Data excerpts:
★ ★ ★

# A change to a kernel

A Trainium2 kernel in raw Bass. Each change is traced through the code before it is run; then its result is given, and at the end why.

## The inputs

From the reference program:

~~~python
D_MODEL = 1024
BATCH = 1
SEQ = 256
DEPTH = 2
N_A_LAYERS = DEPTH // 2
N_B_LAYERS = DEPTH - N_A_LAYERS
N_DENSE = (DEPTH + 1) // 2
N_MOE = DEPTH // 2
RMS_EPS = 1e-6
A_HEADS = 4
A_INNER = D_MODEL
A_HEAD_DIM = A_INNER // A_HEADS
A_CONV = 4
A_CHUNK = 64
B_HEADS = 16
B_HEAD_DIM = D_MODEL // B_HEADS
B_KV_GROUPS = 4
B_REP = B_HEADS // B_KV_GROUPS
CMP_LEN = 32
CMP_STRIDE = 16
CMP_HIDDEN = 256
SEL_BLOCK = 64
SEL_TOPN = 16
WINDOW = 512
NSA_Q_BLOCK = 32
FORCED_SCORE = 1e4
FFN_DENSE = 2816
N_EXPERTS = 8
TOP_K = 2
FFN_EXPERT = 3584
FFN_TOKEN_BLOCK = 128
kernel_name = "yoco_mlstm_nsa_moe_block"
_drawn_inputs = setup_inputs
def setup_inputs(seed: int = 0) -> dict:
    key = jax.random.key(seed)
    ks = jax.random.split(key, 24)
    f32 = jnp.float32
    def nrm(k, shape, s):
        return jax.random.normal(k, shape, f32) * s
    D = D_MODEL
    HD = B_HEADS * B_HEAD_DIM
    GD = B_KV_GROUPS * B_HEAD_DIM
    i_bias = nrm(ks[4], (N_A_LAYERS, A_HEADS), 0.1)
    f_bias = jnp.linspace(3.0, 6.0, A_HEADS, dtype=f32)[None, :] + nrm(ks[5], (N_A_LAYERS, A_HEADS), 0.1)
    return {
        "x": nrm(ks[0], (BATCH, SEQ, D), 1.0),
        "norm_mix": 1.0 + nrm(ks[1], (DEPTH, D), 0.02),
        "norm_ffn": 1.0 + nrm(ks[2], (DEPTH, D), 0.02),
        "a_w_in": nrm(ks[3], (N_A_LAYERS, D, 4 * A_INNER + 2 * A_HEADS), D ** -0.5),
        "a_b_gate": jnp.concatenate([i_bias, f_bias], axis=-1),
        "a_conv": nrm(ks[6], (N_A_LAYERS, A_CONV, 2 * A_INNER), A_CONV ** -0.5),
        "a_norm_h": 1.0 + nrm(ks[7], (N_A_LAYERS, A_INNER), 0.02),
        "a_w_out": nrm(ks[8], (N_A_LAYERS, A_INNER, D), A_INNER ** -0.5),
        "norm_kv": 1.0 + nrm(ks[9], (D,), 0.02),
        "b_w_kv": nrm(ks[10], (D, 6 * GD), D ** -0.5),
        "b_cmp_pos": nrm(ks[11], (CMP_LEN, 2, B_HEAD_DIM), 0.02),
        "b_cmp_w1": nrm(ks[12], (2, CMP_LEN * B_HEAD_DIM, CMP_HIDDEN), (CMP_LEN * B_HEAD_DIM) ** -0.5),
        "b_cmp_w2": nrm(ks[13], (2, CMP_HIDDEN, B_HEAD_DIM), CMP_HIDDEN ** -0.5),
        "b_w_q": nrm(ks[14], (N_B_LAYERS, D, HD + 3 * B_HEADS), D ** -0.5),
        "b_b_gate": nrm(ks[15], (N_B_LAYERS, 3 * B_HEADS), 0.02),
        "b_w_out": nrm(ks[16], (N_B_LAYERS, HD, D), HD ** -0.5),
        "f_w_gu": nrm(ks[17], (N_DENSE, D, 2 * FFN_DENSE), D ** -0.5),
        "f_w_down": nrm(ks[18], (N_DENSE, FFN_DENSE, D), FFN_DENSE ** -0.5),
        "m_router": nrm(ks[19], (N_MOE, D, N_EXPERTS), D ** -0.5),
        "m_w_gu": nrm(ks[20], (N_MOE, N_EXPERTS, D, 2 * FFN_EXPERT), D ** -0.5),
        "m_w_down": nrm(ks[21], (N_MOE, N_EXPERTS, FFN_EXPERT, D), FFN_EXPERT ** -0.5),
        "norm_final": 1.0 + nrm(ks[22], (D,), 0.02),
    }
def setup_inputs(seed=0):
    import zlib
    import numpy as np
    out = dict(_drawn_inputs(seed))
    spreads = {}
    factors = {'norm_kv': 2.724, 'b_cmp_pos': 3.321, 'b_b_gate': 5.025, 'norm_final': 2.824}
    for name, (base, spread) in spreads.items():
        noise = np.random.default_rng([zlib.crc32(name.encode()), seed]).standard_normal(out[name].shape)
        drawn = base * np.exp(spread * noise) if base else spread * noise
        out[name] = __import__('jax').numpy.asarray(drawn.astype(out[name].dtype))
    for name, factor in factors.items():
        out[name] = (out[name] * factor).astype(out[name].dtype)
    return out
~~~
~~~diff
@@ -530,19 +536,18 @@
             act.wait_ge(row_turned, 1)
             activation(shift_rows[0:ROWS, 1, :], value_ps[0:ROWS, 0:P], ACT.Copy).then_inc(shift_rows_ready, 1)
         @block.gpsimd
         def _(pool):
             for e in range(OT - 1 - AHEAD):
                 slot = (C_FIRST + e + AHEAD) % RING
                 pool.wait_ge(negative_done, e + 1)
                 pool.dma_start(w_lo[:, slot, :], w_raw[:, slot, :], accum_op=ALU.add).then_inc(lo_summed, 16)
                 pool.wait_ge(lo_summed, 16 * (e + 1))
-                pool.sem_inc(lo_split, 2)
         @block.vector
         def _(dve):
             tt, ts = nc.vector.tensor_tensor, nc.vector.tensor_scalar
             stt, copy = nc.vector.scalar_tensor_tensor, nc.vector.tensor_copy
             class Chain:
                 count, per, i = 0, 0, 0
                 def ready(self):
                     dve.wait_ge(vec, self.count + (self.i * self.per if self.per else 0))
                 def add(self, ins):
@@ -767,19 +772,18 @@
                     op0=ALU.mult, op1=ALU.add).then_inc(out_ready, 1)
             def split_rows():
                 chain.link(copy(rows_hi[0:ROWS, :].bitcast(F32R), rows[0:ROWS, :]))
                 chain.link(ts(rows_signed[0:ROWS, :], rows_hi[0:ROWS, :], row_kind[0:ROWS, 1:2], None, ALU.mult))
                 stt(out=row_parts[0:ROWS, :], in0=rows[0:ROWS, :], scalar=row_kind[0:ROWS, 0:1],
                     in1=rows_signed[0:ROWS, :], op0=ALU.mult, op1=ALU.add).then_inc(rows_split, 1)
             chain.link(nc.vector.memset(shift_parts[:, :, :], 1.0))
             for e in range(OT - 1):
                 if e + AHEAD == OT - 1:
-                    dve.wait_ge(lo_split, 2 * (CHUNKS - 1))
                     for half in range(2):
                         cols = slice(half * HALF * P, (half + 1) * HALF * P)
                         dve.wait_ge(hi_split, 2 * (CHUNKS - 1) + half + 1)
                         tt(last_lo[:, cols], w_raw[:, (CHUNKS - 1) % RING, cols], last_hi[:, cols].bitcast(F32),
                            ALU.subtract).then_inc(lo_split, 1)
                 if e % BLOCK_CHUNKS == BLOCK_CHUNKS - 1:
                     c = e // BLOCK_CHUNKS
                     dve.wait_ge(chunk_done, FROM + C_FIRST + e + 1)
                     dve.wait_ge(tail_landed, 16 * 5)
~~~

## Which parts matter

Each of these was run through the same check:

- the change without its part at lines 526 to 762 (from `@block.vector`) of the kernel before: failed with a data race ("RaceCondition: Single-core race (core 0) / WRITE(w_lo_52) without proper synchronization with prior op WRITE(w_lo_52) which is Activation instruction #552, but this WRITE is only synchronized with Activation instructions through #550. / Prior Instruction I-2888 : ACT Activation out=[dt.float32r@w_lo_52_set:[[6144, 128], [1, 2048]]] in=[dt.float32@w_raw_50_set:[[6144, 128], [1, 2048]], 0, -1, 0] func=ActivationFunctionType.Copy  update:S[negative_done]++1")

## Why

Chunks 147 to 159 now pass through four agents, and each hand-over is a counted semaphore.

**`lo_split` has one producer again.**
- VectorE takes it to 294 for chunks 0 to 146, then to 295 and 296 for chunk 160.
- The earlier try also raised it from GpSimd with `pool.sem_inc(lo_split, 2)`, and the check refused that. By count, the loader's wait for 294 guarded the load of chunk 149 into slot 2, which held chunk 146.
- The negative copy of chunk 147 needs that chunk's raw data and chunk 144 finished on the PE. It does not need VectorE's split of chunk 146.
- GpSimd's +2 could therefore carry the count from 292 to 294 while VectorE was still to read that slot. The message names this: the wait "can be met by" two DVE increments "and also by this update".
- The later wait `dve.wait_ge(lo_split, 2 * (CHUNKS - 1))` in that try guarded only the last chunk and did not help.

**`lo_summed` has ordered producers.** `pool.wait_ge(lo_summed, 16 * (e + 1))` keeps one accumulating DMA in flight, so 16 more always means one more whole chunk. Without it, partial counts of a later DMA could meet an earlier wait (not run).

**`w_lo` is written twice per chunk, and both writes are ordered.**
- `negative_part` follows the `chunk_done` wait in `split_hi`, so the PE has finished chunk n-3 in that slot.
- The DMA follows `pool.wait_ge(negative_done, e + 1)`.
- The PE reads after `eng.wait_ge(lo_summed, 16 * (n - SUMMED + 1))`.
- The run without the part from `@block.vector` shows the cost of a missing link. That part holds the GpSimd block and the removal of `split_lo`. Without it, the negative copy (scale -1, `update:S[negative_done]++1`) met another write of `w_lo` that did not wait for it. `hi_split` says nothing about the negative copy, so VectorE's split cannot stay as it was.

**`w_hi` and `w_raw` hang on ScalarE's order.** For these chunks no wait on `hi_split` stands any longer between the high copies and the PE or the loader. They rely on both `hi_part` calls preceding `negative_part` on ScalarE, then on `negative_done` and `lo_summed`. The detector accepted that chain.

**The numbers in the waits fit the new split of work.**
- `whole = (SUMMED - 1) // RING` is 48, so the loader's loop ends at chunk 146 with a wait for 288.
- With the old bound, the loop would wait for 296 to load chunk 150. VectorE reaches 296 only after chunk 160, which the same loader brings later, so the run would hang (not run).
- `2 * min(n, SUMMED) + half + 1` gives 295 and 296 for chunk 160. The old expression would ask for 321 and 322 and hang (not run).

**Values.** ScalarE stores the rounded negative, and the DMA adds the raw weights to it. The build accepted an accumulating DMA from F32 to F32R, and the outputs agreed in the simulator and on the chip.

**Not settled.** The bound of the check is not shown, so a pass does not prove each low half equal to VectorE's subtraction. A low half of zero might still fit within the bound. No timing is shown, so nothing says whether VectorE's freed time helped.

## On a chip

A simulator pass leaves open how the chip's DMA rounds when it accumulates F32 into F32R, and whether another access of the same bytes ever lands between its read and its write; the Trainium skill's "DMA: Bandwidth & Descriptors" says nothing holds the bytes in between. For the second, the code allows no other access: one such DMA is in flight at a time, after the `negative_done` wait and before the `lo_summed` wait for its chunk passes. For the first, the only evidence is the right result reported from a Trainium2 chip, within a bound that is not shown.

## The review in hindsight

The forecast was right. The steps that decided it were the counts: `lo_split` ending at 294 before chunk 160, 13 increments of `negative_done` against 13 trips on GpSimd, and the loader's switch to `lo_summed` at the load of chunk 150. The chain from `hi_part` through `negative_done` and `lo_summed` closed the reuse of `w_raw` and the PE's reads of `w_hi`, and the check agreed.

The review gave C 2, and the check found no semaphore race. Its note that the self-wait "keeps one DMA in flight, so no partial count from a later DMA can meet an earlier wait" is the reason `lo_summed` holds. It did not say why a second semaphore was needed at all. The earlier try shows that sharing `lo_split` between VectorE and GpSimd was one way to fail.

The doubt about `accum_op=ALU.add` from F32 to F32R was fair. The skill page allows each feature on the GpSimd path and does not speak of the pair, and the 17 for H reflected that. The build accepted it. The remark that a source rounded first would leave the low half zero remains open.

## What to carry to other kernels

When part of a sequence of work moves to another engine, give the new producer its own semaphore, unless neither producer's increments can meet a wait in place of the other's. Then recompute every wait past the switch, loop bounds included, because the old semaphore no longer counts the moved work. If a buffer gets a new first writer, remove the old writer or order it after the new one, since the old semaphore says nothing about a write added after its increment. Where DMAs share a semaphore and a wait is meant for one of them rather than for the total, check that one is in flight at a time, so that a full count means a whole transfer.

★ ★ ★

Copy out only the lines of the records above from the one with "Chunks 147 to" through the one with "- The later", exactly as they stand, both included.

Reply to the task
Chunks 147 to 159 now pass through four agents, and each hand-over is a counted semaphore.

**`lo_split` has one producer again.**
- VectorE takes it to 294 for chunks 0 to 146, then to 295 and 296 for chunk 160.
- The earlier try also raised it from GpSimd with `pool.sem_inc(lo_split, 2)`, and the check refused that. By count, the loader's wait for 294 guarded the load of chunk 149 into slot 2, which held chunk 146.
- The negative copy of chunk 147 needs that chunk's raw data and chunk 144 finished on the PE. It does not need VectorE's split of chunk 146.
- GpSimd's +2 could therefore carry the count from 292 to 294 while VectorE was still to read that slot. The message names this: the wait "can be met by" two DVE increments "and also by this update".
- The later wait `dve.wait_ge(lo_split, 2 * (CHUNKS - 1))` in that try guarded only the last chunk and did not help.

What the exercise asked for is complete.